• What is required
Please return every line from the entries that has the string "slices" in it.

• Records from a collection
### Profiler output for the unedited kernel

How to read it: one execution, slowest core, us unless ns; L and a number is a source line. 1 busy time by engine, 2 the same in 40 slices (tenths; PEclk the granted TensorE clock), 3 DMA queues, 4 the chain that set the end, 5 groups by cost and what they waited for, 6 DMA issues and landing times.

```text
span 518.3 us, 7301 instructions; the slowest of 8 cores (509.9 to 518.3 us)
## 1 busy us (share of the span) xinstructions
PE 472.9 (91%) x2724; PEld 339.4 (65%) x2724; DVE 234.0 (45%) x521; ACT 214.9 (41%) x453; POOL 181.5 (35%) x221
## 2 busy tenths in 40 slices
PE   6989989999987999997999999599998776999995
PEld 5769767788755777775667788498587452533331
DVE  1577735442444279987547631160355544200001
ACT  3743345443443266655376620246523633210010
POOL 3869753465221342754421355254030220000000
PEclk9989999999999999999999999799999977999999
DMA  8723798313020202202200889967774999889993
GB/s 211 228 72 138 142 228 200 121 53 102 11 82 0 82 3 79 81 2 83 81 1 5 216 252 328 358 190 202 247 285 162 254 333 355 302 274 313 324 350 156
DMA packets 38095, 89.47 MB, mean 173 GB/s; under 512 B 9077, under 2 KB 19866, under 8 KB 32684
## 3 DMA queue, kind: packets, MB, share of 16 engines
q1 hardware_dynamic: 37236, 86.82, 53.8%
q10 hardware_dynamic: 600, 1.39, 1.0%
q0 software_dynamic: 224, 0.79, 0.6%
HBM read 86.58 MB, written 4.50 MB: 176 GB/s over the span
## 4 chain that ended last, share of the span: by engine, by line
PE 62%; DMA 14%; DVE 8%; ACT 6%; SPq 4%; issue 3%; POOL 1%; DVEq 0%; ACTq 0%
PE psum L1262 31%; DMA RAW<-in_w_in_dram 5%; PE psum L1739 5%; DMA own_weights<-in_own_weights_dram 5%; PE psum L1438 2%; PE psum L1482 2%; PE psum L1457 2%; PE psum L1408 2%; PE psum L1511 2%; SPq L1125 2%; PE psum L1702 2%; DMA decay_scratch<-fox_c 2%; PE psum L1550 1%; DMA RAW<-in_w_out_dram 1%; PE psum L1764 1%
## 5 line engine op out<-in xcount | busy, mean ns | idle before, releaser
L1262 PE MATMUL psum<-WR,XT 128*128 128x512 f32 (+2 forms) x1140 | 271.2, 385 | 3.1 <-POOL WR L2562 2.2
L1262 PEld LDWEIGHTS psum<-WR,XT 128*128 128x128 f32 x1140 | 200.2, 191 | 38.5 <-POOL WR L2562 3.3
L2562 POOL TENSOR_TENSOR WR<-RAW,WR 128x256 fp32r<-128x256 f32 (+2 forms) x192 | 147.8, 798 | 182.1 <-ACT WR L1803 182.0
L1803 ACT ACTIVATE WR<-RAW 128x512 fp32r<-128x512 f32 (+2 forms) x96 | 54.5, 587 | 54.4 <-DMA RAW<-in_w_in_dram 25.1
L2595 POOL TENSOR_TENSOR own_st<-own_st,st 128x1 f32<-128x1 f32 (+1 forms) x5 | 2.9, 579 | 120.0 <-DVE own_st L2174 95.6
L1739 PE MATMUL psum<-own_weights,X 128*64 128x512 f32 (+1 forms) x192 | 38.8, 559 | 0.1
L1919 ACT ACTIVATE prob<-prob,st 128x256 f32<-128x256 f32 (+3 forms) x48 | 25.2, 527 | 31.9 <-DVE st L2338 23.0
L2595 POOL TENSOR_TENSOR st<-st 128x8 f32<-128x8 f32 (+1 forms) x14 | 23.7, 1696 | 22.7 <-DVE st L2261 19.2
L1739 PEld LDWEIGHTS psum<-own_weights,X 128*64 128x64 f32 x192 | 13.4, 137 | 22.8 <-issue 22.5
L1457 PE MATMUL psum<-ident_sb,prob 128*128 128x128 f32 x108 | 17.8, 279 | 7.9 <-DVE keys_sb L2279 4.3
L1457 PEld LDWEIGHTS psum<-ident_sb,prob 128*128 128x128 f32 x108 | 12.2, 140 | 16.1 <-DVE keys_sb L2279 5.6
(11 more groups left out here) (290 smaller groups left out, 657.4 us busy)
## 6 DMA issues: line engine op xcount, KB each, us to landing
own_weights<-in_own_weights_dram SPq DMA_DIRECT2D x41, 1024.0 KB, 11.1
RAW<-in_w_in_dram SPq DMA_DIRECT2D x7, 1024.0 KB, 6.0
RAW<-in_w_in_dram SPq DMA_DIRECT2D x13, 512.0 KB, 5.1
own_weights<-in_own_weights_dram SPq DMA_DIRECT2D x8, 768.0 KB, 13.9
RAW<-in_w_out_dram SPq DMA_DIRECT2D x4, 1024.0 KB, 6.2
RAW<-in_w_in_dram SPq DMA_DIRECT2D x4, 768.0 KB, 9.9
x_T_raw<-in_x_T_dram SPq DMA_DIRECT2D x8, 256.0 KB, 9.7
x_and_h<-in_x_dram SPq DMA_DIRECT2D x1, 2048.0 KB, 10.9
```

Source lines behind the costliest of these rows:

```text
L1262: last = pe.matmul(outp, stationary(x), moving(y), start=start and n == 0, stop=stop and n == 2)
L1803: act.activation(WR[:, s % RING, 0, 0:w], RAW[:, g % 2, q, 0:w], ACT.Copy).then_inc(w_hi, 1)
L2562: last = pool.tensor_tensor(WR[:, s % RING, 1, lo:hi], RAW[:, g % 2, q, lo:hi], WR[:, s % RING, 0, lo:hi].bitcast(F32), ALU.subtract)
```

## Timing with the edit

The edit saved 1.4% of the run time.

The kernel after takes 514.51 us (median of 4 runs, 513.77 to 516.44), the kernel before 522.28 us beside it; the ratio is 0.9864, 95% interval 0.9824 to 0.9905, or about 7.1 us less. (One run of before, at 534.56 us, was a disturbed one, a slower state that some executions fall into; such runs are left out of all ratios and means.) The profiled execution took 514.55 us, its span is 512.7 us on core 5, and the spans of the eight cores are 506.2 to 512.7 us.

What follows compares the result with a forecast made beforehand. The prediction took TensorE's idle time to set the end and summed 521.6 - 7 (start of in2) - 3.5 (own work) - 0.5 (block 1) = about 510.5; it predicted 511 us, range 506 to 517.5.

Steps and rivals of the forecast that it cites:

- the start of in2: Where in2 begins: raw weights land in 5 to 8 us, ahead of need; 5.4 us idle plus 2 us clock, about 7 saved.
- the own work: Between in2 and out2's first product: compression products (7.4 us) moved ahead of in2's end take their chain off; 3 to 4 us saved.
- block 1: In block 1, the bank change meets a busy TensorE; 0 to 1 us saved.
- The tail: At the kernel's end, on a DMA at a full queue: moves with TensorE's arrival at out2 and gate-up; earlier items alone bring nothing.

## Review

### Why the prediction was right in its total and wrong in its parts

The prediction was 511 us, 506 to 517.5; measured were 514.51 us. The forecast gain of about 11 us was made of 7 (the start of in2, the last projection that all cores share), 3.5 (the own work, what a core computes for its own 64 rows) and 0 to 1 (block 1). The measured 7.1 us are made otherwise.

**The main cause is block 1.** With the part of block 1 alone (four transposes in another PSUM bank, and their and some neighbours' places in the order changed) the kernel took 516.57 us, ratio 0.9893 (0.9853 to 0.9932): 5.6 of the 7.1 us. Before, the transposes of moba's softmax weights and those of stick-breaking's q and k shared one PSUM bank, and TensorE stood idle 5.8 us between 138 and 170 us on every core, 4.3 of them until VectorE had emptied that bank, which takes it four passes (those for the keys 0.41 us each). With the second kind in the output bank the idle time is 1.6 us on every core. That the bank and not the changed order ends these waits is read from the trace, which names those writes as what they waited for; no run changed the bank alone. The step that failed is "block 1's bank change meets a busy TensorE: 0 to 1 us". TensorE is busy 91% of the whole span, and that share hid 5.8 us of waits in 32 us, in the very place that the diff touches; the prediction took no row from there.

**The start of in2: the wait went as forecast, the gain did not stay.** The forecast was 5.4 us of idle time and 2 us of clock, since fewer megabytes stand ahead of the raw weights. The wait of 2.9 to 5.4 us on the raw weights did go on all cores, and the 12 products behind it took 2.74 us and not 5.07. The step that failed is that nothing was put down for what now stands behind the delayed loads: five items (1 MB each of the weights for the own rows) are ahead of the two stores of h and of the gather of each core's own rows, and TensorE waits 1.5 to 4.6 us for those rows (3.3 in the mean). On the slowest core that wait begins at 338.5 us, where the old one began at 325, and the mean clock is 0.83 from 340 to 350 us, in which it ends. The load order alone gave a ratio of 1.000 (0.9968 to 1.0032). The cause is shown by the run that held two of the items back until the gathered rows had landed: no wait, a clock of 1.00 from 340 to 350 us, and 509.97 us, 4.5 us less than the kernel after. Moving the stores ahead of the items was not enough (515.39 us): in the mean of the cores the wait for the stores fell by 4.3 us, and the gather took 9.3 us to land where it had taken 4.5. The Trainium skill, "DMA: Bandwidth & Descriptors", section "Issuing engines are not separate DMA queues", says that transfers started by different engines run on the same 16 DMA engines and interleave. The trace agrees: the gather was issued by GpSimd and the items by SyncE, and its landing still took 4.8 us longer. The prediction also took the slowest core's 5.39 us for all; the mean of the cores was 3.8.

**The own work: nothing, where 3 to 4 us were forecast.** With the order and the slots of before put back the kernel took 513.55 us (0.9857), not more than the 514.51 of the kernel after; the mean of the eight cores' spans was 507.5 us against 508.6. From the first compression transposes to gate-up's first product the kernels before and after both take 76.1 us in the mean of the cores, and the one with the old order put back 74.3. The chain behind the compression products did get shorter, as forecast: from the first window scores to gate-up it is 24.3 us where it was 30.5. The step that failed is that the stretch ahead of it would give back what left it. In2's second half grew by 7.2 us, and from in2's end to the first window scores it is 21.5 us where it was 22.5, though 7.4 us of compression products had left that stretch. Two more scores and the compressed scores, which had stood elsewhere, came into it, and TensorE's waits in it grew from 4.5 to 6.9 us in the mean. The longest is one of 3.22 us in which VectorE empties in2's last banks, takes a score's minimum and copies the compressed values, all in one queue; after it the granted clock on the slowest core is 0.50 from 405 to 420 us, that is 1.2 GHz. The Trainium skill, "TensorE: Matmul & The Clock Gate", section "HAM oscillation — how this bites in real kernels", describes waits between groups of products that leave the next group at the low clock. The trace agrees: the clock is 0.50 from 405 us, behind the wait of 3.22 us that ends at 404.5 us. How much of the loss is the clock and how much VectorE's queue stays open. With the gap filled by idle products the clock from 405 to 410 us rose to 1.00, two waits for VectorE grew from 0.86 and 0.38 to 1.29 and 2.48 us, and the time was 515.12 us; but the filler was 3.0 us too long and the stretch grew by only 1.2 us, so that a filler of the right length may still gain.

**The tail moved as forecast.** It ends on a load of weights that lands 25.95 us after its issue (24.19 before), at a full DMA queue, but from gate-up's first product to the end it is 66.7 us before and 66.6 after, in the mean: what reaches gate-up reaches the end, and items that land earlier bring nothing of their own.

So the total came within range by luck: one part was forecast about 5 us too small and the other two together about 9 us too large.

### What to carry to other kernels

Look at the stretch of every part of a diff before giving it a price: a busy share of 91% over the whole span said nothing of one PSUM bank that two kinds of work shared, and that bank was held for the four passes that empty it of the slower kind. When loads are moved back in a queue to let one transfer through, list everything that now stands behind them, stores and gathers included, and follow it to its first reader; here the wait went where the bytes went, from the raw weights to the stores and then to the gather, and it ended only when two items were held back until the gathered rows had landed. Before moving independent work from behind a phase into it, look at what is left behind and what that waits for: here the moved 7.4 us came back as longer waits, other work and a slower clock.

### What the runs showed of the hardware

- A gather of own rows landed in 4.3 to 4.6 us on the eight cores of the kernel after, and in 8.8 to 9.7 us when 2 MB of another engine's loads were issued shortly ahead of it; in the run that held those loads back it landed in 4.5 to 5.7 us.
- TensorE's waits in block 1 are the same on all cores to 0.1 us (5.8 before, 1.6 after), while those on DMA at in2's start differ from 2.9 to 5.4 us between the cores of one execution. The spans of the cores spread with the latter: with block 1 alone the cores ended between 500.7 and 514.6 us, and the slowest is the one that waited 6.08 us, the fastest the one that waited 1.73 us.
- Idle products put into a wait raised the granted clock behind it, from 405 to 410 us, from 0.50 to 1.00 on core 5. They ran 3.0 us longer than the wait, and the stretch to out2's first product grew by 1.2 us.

• Reply
How to read it: one execution, slowest core, us unless ns; L and a number is a source line. 1 busy time by engine, 2 the same in 40 slices (tenths; PEclk the granted TensorE clock), 3 DMA queues, 4 the chain that set the end, 5 groups by cost and what they waited for, 6 DMA issues and landing times.
## 2 busy tenths in 40 slices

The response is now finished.